_YOUR OBJECTIVE:_ Each record below must be returned exactly, with no line left out.

** DATA FOR THIS TASK follows **

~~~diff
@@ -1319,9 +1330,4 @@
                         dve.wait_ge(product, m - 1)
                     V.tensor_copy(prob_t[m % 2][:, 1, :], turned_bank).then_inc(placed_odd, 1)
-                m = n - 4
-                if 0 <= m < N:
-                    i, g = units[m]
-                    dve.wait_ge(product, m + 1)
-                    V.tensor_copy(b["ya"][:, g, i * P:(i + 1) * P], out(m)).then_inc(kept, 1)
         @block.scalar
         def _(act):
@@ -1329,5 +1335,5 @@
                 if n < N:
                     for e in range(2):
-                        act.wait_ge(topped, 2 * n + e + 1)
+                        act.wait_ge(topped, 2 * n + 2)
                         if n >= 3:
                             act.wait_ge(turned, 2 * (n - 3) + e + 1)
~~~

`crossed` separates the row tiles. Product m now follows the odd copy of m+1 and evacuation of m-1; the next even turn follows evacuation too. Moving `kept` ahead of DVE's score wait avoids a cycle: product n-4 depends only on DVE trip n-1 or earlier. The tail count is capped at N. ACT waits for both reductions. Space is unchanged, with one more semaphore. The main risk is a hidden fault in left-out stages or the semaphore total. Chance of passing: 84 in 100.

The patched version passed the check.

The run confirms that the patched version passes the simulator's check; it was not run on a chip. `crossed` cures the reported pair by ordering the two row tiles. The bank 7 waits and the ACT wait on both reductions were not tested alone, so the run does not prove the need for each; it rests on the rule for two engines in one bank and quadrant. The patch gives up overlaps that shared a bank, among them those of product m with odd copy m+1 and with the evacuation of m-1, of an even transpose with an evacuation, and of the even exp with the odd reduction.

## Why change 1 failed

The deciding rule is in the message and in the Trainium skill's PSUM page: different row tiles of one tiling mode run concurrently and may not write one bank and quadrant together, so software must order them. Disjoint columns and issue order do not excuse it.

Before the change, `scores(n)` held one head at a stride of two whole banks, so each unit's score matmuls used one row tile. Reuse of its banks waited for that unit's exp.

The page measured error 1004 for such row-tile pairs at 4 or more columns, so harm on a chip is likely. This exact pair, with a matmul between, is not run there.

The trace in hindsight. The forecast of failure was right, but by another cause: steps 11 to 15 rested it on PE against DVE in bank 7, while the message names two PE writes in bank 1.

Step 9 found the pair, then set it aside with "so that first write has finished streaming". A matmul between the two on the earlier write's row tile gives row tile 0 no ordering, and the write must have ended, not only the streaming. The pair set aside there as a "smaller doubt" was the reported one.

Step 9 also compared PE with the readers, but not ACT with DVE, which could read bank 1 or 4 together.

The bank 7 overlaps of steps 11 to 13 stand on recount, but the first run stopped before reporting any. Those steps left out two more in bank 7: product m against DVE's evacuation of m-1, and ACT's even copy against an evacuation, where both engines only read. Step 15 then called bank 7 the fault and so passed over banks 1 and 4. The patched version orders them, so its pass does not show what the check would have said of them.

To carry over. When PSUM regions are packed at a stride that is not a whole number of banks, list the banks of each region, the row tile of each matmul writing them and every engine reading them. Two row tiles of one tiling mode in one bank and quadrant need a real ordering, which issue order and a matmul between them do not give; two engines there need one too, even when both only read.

** End of DATA FOR THIS TASK **

_ANSWER FOR THIS EXERCISE:_
~~~diff
@@ -1319,9 +1330,4 @@
                         dve.wait_ge(product, m - 1)
                     V.tensor_copy(prob_t[m % 2][:, 1, :], turned_bank).then_inc(placed_odd, 1)
-                m = n - 4
-                if 0 <= m < N:
-                    i, g = units[m]
-                    dve.wait_ge(product, m + 1)
-                    V.tensor_copy(b["ya"][:, g, i * P:(i + 1) * P], out(m)).then_inc(kept, 1)
         @block.scalar
         def _(act):
@@ -1329,5 +1335,5 @@
                 if n < N:
                     for e in range(2):
-                        act.wait_ge(topped, 2 * n + e + 1)
+                        act.wait_ge(topped, 2 * n + 2)
                         if n >= 3:
                             act.wait_ge(turned, 2 * (n - 3) + e + 1)
~~~

`crossed` separates the row tiles. Product m now follows the odd copy of m+1 and evacuation of m-1; the next even turn follows evacuation too. Moving `kept` ahead of DVE's score wait avoids a cycle: product n-4 depends only on DVE trip n-1 or earlier. The tail count is capped at N. ACT waits for both reductions. Space is unchanged, with one more semaphore. The main risk is a hidden fault in left-out stages or the semaphore total. Chance of passing: 84 in 100.

The patched version passed the check.

The run confirms that the patched version passes the simulator's check; it was not run on a chip. `crossed` cures the reported pair by ordering the two row tiles. The bank 7 waits and the ACT wait on both reductions were not tested alone, so the run does not prove the need for each; it rests on the rule for two engines in one bank and quadrant. The patch gives up overlaps that shared a bank, among them those of product m with odd copy m+1 and with the evacuation of m-1, of an even transpose with an evacuation, and of the even exp with the odd reduction.

## Why change 1 failed

The deciding rule is in the message and in the Trainium skill's PSUM page: different row tiles of one tiling mode run concurrently and may not write one bank and quadrant together, so software must order them. Disjoint columns and issue order do not excuse it.

Before the change, `scores(n)` held one head at a stride of two whole banks, so each unit's score matmuls used one row tile. Reuse of its banks waited for that unit's exp.

The page measured error 1004 for such row-tile pairs at 4 or more columns, so harm on a chip is likely. This exact pair, with a matmul between, is not run there.

The trace in hindsight. The forecast of failure was right, but by another cause: steps 11 to 15 rested it on PE against DVE in bank 7, while the message names two PE writes in bank 1.

Step 9 found the pair, then set it aside with "so that first write has finished streaming". A matmul between the two on the earlier write's row tile gives row tile 0 no ordering, and the write must have ended, not only the streaming. The pair set aside there as a "smaller doubt" was the reported one.

Step 9 also compared PE with the readers, but not ACT with DVE, which could read bank 1 or 4 together.

The bank 7 overlaps of steps 11 to 13 stand on recount, but the first run stopped before reporting any. Those steps left out two more in bank 7: product m against DVE's evacuation of m-1, and ACT's even copy against an evacuation, where both engines only read. Step 15 then called bank 7 the fault and so passed over banks 1 and 4. The patched version orders them, so its pass does not show what the check would have said of them.

To carry over. When PSUM regions are packed at a stride that is not a whole number of banks, list the banks of each region, the row tile of each matmul writing them and every engine reading them. Two row tiles of one tiling mode in one bank and quadrant need a real ordering, which issue order and a matmul between them do not give; two engines there need one too, even when both only read.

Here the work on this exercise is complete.